• TASK OBJECTIVE:
Restate word for word the lines in the listing below, starting at the line containing "# A change to a kernel" and ending at the line containing "RG_HEADS = 4", both included; leave out the rest.

══════════

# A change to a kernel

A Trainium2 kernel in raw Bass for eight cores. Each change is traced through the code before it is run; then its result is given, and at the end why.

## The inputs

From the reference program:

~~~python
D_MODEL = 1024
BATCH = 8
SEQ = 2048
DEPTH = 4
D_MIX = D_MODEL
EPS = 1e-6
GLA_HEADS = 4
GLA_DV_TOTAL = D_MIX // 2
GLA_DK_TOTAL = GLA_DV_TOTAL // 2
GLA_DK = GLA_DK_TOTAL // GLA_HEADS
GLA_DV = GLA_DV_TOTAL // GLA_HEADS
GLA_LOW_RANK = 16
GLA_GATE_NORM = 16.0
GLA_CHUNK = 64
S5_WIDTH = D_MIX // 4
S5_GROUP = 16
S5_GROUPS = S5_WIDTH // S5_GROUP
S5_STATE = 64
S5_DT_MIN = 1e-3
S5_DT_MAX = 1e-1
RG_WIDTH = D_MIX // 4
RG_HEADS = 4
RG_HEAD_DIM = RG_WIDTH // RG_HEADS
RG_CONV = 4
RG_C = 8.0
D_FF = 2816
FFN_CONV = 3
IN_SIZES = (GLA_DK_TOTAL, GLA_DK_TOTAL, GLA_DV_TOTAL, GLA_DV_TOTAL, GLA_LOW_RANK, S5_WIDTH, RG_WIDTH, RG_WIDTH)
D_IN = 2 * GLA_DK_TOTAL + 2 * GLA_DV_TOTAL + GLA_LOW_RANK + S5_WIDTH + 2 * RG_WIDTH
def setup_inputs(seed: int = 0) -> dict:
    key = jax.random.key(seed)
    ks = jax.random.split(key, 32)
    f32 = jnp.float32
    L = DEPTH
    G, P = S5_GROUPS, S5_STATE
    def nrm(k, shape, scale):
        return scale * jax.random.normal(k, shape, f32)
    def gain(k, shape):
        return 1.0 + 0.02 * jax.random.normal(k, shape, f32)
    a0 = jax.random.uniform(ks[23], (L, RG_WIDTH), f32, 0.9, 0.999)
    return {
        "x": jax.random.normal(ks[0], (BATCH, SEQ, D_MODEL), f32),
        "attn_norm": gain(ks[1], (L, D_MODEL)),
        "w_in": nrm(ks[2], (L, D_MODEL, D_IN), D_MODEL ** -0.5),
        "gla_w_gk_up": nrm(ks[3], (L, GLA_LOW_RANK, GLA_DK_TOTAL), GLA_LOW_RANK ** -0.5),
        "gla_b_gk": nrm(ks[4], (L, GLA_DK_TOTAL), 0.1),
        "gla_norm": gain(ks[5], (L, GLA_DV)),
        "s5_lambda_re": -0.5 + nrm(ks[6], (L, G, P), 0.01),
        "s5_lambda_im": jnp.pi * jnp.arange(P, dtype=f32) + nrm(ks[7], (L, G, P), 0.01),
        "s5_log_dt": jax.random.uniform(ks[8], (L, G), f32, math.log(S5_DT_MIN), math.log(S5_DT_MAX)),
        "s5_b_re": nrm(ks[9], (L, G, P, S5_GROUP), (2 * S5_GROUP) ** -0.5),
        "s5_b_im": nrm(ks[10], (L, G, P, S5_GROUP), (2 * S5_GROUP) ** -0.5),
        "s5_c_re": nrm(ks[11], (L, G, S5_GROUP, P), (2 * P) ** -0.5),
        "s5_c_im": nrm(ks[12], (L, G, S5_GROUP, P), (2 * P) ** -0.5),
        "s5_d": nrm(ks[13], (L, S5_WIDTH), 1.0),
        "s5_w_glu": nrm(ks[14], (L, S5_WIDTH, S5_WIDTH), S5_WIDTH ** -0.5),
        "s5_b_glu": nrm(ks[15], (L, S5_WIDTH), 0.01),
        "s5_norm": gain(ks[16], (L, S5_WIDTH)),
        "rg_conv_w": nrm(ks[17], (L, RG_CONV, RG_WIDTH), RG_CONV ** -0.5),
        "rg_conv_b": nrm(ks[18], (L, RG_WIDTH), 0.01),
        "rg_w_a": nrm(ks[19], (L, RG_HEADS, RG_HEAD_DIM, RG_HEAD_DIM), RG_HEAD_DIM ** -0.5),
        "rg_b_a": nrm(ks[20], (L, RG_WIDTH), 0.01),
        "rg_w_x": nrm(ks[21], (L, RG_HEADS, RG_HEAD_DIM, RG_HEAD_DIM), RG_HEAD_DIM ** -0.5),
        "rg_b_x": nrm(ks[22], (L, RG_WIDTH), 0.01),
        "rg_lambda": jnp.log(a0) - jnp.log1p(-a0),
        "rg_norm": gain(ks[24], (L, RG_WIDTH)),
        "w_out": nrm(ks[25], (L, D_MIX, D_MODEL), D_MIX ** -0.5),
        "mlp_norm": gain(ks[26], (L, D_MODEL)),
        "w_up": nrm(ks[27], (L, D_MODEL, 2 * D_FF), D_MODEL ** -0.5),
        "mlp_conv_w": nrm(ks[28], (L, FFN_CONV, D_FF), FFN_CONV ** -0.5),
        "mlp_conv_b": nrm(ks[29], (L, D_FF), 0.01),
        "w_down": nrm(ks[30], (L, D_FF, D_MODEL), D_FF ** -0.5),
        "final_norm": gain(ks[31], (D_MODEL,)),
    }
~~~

══════════

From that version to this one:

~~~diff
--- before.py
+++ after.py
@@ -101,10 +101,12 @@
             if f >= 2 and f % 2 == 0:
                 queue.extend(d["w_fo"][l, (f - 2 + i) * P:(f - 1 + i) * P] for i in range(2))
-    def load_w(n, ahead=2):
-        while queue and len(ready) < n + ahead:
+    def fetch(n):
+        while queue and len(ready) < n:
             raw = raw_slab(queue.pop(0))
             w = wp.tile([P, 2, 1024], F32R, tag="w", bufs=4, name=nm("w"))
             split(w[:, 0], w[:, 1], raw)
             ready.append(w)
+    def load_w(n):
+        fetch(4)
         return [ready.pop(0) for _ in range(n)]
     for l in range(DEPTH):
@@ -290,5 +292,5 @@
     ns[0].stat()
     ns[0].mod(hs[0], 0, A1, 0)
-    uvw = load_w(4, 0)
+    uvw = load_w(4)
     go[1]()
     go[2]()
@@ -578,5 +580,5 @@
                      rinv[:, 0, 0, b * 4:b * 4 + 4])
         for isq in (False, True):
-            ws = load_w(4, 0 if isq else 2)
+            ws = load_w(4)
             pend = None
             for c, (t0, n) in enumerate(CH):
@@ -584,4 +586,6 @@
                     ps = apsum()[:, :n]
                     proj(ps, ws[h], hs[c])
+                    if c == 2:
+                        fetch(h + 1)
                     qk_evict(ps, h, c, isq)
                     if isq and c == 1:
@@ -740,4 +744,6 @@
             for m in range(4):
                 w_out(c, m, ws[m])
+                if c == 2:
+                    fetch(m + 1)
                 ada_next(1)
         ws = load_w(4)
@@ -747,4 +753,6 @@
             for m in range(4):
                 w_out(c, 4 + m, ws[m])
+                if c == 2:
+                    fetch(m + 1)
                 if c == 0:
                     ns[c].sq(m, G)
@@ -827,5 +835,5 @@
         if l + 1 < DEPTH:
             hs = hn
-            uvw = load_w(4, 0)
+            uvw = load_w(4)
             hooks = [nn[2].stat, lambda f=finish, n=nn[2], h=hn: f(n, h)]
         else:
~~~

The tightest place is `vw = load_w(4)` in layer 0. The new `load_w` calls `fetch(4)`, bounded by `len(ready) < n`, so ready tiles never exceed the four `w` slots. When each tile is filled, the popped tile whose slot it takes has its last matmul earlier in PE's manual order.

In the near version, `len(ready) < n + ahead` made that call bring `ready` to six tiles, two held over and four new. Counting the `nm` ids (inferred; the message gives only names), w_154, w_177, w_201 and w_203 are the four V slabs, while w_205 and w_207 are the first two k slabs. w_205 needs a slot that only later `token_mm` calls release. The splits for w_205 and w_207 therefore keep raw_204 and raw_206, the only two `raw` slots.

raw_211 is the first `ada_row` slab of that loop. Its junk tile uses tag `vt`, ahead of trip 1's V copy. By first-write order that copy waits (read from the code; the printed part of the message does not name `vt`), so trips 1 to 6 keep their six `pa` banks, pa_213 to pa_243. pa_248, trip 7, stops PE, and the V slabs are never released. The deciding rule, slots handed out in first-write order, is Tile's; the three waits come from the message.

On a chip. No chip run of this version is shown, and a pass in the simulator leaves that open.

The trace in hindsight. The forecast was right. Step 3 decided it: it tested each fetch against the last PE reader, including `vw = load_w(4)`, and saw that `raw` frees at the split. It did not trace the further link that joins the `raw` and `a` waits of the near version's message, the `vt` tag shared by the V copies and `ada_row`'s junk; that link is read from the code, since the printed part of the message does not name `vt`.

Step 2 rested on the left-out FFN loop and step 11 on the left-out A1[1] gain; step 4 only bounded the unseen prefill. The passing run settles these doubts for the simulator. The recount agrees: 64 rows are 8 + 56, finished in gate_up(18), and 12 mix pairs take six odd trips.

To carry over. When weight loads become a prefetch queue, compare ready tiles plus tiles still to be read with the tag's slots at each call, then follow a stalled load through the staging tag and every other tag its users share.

══════════

• THE COMPLETED TASK:
# A change to a kernel

A Trainium2 kernel in raw Bass for eight cores. Each change is traced through the code before it is run; then its result is given, and at the end why.

## The inputs

From the reference program:

~~~python
D_MODEL = 1024
BATCH = 8
SEQ = 2048
DEPTH = 4
D_MIX = D_MODEL
EPS = 1e-6
GLA_HEADS = 4
GLA_DV_TOTAL = D_MIX // 2
GLA_DK_TOTAL = GLA_DV_TOTAL // 2
GLA_DK = GLA_DK_TOTAL // GLA_HEADS
GLA_DV = GLA_DV_TOTAL // GLA_HEADS
GLA_LOW_RANK = 16
GLA_GATE_NORM = 16.0
GLA_CHUNK = 64
S5_WIDTH = D_MIX // 4
S5_GROUP = 16
S5_GROUPS = S5_WIDTH // S5_GROUP
S5_STATE = 64
S5_DT_MIN = 1e-3
S5_DT_MAX = 1e-1
RG_WIDTH = D_MIX // 4
RG_HEADS = 4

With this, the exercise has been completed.